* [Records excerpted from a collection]
[Start of section]
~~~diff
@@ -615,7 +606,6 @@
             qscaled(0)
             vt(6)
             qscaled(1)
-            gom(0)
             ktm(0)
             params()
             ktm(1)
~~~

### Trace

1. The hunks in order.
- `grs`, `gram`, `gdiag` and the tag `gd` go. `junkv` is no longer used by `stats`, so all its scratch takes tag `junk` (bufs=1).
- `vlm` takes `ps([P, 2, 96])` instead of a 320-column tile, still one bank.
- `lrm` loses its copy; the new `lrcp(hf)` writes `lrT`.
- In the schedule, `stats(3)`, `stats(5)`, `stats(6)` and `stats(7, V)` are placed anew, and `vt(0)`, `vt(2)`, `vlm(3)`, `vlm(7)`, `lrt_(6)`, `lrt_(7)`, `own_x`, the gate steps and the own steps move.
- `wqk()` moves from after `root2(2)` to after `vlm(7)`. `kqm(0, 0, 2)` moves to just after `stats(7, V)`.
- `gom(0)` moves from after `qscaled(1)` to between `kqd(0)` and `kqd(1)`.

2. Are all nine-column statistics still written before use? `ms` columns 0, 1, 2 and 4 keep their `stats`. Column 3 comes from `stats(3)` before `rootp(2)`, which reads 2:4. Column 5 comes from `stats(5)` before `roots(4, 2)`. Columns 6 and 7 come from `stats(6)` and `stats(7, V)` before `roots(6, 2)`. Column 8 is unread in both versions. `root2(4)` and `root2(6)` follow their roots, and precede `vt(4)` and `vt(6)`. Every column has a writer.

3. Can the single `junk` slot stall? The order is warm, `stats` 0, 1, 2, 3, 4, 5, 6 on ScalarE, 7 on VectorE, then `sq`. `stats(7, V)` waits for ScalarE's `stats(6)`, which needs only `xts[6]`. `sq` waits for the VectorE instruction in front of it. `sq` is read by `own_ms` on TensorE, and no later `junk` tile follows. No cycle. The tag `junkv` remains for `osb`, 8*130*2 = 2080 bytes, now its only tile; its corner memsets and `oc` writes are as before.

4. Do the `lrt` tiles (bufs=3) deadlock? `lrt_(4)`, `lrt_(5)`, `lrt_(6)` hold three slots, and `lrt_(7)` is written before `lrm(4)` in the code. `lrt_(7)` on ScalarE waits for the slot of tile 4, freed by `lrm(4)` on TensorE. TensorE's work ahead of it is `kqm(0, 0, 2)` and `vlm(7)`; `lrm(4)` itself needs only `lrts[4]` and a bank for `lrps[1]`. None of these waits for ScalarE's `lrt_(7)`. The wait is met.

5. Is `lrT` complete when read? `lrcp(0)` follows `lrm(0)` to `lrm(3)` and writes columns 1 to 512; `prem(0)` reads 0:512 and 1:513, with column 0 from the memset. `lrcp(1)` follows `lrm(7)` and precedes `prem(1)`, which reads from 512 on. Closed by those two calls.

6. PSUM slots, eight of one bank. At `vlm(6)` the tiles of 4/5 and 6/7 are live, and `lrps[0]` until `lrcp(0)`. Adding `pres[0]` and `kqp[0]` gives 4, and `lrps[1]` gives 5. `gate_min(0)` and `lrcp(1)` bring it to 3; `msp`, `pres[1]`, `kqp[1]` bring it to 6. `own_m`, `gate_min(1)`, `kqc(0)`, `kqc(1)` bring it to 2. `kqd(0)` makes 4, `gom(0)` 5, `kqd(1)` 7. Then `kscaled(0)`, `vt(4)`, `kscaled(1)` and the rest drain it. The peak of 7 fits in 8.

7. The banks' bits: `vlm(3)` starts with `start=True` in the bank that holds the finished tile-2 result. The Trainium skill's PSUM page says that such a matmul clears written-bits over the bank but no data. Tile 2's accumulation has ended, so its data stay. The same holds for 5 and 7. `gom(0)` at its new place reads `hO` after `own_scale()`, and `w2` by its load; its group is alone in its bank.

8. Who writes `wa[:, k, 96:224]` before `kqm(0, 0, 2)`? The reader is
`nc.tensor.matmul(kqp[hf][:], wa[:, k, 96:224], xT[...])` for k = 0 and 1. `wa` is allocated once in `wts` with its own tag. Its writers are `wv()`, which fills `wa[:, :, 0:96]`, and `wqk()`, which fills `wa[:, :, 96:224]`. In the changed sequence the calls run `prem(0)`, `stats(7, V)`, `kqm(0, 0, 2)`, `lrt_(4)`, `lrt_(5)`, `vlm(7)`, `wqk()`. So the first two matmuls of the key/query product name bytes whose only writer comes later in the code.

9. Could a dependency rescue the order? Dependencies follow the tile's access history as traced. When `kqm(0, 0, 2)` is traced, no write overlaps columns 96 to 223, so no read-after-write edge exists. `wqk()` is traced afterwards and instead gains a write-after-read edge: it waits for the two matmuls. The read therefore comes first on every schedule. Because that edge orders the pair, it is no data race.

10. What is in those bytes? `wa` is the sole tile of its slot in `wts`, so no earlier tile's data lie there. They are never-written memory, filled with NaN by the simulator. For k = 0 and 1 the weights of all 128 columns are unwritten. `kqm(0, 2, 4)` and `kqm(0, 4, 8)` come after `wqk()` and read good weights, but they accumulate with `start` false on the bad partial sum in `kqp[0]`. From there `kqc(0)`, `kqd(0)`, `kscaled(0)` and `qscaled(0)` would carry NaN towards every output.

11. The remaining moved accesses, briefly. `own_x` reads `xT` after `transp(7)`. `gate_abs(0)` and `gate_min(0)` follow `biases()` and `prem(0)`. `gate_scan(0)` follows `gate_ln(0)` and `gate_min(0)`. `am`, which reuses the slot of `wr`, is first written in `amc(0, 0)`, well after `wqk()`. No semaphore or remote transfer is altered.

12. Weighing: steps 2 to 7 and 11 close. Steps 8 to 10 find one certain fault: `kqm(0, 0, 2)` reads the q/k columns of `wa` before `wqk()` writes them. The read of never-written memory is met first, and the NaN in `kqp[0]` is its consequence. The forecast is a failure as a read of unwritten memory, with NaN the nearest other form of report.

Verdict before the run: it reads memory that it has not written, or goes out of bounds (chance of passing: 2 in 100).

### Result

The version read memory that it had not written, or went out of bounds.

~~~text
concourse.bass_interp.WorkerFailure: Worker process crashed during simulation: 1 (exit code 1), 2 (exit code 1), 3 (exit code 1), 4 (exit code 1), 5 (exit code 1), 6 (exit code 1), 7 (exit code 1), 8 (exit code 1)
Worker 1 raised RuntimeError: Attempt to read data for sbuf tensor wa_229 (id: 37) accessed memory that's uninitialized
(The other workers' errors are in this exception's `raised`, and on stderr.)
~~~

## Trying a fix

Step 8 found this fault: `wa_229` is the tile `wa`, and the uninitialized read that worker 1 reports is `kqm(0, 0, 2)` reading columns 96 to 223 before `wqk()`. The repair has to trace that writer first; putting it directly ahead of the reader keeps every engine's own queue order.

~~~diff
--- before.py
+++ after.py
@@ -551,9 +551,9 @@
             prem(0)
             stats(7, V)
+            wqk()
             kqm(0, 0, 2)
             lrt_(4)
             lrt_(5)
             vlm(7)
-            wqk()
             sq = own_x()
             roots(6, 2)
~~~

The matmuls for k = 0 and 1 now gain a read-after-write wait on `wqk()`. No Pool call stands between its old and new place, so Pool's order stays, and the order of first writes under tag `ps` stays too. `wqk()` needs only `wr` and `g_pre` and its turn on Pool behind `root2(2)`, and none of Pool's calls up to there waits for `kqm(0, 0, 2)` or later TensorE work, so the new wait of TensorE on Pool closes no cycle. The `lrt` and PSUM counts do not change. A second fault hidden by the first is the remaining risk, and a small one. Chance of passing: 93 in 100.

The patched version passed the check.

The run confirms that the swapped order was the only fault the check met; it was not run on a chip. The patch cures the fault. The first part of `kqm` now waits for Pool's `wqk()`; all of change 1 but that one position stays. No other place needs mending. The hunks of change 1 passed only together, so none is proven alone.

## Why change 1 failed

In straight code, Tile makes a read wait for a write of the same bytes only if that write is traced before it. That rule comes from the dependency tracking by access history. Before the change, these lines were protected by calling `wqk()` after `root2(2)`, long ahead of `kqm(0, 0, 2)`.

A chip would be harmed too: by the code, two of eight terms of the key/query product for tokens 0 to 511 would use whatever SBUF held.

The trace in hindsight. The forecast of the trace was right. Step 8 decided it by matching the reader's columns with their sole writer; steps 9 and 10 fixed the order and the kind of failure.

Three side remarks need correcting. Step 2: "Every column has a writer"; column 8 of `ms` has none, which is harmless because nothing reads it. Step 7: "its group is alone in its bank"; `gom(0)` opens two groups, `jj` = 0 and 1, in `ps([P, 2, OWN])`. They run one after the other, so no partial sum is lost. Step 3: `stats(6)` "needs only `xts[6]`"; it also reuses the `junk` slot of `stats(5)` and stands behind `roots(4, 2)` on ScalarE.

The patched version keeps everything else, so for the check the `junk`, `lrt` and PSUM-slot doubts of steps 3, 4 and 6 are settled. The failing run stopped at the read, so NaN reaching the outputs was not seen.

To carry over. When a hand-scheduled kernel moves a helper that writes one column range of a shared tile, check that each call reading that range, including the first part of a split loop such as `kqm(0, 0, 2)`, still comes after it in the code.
[End of section]
* [Prompt]
With the line containing "2. Are all nine-column" as the last one, please set down exactly the lines of the records above from their very first line, and nothing more.

* [Task answer]
~~~diff
@@ -615,7 +606,6 @@
             qscaled(0)
             vt(6)
             qscaled(1)
-            gom(0)
             ktm(0)
             params()
             ktm(1)
~~~

### Trace

1. The hunks in order.
- `grs`, `gram`, `gdiag` and the tag `gd` go. `junkv` is no longer used by `stats`, so all its scratch takes tag `junk` (bufs=1).
- `vlm` takes `ps([P, 2, 96])` instead of a 320-column tile, still one bank.
- `lrm` loses its copy; the new `lrcp(hf)` writes `lrT`.
- In the schedule, `stats(3)`, `stats(5)`, `stats(6)` and `stats(7, V)` are placed anew, and `vt(0)`, `vt(2)`, `vlm(3)`, `vlm(7)`, `lrt_(6)`, `lrt_(7)`, `own_x`, the gate steps and the own steps move.
- `wqk()` moves from after `root2(2)` to after `vlm(7)`. `kqm(0, 0, 2)` moves to just after `stats(7, V)`.
- `gom(0)` moves from after `qscaled(1)` to between `kqd(0)` and `kqd(1)`.

2. Are all nine-column statistics still written before use? `ms` columns 0, 1, 2 and 4 keep their `stats`. Column 3 comes from `stats(3)` before `rootp(2)`, which reads 2:4. Column 5 comes from `stats(5)` before `roots(4, 2)`. Columns 6 and 7 come from `stats(6)` and `stats(7, V)` before `roots(6, 2)`. Column 8 is unread in both versions. `root2(4)` and `root2(6)` follow their roots, and precede `vt(4)` and `vt(6)`. Every column has a writer.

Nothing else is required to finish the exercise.